Stored data entries:
──────────────────────────────

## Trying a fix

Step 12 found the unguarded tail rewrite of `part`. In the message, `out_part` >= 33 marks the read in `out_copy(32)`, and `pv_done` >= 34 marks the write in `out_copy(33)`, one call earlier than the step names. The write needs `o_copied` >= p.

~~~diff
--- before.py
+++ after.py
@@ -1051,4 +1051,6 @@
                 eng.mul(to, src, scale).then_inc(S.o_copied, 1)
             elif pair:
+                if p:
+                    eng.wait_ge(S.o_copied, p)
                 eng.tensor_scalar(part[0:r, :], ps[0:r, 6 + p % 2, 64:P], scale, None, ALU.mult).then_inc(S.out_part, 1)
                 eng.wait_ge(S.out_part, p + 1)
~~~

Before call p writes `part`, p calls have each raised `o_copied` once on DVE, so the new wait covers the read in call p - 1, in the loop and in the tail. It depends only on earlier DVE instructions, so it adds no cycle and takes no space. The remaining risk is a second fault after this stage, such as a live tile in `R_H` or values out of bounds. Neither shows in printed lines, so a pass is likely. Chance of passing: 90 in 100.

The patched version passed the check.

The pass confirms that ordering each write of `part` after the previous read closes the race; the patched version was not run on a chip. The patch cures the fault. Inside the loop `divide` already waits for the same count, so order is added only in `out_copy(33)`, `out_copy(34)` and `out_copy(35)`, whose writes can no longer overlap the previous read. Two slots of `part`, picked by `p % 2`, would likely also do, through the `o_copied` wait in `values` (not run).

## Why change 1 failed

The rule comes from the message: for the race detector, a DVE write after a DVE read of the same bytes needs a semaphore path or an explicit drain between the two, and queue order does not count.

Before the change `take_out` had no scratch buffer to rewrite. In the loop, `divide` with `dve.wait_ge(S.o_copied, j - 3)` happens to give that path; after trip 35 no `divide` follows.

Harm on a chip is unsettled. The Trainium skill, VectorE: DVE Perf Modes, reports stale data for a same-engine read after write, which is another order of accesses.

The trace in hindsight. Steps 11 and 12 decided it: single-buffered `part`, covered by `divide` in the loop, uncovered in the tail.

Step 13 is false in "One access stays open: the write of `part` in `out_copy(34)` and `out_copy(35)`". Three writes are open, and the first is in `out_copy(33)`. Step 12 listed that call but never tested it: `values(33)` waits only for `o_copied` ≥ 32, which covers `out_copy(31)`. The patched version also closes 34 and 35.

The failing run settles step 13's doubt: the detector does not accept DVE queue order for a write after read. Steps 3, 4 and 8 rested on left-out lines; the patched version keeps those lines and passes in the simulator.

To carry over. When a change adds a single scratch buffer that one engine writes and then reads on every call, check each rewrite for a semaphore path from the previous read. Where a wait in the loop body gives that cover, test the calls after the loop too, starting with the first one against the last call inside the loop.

──────────────────────────────

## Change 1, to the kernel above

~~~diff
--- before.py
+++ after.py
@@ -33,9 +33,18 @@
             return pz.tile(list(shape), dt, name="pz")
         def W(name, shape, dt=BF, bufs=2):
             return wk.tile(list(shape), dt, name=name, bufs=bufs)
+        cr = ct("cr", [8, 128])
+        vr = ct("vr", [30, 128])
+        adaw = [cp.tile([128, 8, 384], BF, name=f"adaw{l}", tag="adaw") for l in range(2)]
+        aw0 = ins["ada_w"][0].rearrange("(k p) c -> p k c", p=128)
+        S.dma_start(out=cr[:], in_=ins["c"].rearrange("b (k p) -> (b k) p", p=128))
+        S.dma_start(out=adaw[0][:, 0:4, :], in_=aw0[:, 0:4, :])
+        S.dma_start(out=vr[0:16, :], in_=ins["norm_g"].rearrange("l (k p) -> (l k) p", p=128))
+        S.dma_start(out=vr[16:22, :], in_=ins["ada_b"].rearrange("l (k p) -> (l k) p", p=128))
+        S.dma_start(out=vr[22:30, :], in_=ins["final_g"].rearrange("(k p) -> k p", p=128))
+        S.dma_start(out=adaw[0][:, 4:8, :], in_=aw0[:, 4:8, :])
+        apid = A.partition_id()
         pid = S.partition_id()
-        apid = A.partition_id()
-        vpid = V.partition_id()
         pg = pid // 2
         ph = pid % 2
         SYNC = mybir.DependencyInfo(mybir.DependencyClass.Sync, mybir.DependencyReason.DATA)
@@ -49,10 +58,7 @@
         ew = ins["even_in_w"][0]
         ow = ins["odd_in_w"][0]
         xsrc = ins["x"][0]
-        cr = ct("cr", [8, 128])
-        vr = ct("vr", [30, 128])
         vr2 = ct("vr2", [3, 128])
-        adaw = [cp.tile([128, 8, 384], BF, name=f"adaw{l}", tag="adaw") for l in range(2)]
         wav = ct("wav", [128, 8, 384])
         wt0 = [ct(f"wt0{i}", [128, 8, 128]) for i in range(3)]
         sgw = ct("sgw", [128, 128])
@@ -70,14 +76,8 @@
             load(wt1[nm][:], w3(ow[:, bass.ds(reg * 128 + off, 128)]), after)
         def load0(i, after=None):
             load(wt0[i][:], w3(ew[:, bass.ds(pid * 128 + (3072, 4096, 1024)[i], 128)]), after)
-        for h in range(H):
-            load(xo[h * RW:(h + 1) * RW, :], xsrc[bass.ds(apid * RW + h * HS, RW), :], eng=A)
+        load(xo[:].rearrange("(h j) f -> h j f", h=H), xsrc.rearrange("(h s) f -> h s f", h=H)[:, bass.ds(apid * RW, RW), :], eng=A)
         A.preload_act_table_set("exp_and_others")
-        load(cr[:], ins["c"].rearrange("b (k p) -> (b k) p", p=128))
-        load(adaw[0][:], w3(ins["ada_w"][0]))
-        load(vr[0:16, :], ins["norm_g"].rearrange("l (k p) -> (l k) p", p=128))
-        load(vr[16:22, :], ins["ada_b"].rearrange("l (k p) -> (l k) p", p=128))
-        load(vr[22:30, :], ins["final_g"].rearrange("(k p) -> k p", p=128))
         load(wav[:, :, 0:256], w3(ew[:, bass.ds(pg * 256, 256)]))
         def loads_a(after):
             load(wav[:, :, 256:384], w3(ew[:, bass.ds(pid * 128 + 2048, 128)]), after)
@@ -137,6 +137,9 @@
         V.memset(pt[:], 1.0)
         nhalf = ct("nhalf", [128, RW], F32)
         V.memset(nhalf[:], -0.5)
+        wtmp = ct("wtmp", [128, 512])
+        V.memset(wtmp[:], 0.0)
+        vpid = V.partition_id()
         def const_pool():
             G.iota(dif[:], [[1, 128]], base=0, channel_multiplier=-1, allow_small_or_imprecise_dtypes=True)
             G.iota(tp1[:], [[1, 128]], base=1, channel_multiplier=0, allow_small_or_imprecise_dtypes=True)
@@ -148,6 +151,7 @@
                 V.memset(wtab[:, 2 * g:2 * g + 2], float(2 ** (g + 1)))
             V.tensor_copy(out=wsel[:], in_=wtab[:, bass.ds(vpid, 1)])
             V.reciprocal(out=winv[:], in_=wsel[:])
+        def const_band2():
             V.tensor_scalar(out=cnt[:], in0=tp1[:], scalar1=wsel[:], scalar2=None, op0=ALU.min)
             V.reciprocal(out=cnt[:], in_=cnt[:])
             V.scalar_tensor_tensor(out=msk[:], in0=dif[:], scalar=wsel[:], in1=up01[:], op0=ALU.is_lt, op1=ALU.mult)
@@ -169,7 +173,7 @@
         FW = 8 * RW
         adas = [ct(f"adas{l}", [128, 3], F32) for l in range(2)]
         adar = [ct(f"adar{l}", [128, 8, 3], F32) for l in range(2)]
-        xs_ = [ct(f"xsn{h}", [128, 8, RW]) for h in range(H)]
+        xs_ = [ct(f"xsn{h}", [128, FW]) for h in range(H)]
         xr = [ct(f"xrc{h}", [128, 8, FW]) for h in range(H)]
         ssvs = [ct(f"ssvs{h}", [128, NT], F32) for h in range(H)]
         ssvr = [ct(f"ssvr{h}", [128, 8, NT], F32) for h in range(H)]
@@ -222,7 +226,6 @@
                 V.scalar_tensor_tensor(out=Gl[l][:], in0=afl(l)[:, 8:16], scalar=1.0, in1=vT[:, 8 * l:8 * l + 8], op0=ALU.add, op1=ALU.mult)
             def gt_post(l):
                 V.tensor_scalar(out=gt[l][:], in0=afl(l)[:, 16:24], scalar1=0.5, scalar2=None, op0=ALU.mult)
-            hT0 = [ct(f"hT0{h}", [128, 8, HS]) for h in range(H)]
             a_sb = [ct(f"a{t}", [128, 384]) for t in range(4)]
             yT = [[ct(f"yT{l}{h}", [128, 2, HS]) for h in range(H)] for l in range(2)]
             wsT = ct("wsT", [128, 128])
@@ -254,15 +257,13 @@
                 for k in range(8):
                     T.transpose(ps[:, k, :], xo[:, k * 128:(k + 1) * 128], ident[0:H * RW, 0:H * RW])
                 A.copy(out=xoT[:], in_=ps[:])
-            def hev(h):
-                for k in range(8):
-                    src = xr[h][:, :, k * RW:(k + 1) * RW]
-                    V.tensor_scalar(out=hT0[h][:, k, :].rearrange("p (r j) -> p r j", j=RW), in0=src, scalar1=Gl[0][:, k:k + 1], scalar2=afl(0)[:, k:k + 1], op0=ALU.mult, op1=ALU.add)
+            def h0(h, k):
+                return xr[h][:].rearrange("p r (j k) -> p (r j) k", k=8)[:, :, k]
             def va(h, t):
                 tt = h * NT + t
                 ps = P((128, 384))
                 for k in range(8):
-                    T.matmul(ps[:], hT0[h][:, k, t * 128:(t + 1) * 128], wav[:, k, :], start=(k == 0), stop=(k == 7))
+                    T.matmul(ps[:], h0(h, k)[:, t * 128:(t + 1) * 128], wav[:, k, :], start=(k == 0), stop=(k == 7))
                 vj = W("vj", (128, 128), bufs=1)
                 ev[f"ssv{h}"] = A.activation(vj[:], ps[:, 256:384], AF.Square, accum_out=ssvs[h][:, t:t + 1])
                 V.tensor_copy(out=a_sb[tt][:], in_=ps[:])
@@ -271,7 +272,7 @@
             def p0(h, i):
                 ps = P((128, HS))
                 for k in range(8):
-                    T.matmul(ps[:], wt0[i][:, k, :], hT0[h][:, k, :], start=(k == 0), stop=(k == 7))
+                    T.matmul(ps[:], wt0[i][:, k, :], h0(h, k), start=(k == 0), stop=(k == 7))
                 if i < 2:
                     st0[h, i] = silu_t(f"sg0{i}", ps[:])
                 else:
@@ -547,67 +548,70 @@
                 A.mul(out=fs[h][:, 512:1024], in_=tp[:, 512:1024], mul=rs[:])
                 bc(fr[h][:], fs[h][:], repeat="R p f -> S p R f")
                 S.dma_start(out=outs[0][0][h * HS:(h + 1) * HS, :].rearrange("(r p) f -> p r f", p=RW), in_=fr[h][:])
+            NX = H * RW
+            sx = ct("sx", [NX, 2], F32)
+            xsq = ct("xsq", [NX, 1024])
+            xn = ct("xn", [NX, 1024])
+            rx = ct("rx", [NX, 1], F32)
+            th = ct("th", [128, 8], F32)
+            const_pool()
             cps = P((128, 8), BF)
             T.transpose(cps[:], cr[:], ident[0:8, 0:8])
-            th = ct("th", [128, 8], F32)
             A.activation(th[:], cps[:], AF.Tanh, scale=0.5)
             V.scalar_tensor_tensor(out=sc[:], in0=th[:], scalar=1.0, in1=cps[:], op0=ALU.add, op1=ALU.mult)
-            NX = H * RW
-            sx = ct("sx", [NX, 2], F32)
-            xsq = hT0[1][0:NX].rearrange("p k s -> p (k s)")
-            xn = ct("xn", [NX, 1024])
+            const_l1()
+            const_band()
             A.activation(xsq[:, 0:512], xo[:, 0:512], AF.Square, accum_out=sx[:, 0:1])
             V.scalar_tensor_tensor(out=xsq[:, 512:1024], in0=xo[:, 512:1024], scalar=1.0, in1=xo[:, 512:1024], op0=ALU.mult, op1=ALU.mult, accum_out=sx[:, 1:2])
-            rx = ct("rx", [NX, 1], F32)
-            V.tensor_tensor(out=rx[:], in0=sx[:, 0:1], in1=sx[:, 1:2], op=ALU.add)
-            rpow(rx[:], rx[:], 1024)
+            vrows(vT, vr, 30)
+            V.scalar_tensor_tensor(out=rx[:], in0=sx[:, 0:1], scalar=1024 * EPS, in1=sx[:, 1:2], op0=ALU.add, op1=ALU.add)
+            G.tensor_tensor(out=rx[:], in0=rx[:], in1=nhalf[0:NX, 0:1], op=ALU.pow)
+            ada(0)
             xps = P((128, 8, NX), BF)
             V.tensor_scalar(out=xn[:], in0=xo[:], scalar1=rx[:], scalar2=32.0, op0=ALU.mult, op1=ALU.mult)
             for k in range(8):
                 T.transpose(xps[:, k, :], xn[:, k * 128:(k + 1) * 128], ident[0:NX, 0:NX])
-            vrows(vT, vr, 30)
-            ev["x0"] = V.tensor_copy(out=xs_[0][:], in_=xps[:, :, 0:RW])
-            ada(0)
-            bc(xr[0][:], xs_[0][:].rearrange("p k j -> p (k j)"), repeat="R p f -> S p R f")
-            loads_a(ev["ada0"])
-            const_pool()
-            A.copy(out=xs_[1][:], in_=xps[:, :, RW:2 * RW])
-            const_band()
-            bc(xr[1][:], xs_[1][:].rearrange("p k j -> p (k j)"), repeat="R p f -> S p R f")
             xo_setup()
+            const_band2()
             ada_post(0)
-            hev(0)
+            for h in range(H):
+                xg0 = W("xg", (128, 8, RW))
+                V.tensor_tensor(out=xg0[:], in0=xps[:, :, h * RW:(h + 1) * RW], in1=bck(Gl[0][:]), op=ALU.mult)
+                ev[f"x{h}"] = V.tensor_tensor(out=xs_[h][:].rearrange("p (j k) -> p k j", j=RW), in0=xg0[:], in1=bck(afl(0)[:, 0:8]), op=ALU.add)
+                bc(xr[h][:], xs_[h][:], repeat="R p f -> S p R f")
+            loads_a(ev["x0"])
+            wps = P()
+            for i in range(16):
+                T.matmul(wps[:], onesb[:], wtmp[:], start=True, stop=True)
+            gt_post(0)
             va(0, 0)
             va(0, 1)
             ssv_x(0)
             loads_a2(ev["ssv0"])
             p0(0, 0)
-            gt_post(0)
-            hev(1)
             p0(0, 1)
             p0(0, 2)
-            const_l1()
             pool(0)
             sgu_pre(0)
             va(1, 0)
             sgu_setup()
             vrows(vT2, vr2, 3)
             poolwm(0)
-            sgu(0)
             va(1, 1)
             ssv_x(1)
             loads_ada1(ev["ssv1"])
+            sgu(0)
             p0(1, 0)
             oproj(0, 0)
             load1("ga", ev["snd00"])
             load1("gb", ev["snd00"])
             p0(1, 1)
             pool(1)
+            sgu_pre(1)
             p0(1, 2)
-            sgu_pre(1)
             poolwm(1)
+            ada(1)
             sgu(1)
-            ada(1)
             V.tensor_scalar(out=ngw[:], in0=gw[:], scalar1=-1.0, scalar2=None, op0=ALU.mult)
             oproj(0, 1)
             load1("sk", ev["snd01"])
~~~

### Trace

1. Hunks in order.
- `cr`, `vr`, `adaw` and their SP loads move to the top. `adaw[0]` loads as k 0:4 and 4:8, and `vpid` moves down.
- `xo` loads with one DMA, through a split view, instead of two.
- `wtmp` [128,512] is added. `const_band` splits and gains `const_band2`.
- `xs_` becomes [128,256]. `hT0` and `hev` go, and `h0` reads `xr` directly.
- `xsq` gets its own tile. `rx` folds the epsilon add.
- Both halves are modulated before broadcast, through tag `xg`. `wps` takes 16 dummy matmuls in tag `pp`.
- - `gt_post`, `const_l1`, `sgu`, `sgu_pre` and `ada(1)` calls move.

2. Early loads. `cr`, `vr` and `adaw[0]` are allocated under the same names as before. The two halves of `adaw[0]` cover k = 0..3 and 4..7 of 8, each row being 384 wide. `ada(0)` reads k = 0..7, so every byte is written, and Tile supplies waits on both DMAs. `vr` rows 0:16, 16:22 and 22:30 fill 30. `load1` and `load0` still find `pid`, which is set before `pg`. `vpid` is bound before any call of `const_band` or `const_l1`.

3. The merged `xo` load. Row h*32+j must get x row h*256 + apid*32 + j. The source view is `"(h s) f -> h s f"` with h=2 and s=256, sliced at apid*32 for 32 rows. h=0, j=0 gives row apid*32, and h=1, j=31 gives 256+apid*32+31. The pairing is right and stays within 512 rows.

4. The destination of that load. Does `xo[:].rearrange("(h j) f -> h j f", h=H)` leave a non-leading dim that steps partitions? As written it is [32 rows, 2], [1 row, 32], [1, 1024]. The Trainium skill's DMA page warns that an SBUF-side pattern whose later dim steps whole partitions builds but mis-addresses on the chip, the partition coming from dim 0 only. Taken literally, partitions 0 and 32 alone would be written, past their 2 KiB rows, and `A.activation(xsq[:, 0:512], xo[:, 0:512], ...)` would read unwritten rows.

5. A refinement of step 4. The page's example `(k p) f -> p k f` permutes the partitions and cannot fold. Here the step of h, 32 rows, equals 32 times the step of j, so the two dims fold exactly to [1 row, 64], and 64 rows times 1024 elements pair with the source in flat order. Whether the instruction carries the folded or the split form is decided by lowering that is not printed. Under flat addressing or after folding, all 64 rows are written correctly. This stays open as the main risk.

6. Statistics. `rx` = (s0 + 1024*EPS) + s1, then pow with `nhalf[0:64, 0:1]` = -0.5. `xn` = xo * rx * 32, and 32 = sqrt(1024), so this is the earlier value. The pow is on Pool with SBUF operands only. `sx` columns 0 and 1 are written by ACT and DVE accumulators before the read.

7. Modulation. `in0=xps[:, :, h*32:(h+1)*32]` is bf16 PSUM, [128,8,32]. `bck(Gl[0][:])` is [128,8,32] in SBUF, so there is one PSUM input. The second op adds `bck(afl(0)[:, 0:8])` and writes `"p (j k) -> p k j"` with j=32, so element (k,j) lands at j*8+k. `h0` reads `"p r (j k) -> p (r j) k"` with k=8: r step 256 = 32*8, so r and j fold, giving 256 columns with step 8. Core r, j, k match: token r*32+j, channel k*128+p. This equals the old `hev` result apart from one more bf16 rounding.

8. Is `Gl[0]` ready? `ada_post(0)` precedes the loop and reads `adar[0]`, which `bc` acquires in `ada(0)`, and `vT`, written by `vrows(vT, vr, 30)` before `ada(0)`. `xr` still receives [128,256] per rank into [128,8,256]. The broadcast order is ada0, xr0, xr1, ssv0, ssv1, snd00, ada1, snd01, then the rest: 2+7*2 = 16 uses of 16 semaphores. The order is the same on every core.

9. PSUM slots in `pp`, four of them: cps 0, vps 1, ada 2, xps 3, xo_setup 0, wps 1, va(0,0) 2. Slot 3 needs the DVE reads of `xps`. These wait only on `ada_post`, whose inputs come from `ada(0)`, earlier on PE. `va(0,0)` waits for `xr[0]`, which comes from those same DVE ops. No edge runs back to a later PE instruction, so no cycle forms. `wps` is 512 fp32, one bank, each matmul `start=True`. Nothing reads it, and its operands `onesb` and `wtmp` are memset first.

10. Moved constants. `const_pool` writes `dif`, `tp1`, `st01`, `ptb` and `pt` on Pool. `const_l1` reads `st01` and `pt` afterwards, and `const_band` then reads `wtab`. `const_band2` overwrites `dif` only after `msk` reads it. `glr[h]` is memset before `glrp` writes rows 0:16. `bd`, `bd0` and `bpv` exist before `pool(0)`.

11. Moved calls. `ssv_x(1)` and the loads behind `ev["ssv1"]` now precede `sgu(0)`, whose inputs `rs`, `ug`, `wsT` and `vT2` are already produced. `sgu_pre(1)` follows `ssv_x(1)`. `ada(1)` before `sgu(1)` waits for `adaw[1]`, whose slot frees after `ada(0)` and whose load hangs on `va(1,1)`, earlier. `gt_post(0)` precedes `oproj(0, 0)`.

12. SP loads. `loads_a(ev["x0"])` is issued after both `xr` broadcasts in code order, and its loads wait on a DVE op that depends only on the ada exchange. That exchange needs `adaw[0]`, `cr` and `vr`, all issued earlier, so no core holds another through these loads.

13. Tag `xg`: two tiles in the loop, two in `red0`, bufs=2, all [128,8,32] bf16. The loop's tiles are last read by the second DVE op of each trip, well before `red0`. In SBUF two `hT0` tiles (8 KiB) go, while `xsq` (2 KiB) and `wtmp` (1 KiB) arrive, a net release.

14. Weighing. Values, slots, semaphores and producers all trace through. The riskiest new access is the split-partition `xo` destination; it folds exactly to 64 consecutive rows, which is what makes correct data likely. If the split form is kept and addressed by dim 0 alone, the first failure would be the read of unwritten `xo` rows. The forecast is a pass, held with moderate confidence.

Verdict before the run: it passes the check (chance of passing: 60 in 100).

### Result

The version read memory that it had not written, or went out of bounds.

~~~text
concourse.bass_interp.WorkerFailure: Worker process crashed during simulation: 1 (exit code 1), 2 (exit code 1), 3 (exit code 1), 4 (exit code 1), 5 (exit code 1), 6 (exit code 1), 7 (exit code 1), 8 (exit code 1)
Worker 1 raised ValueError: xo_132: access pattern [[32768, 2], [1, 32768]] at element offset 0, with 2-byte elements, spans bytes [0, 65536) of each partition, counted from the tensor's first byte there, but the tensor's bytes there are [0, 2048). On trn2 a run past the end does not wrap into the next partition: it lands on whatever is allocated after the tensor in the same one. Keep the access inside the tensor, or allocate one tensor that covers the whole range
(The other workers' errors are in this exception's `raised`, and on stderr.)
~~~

──────────────────────────────

- _REQUIRED WORK_
Which lines of the records above hold the word "last"? Copy each of them.

- _ANSWER AREA_
To carry over. When a change adds a single scratch buffer that one engine writes and then reads on every call, check each rewrite for a semaphore path from the previous read. Where a wait in the loop body gives that cover, test the calls after the loop too, starting with the first one against the last call inside the loop.
13. Tag `xg`: two tiles in the loop, two in `red0`, bufs=2, all [128,8,32] bf16. The loop's tiles are last read by the second DVE op of each trip, well before `red0`. In SBUF two `hT0` tiles (8 KiB) go, while `xsq` (2 KiB) and `wtmp` (1 KiB) arrive, a net release.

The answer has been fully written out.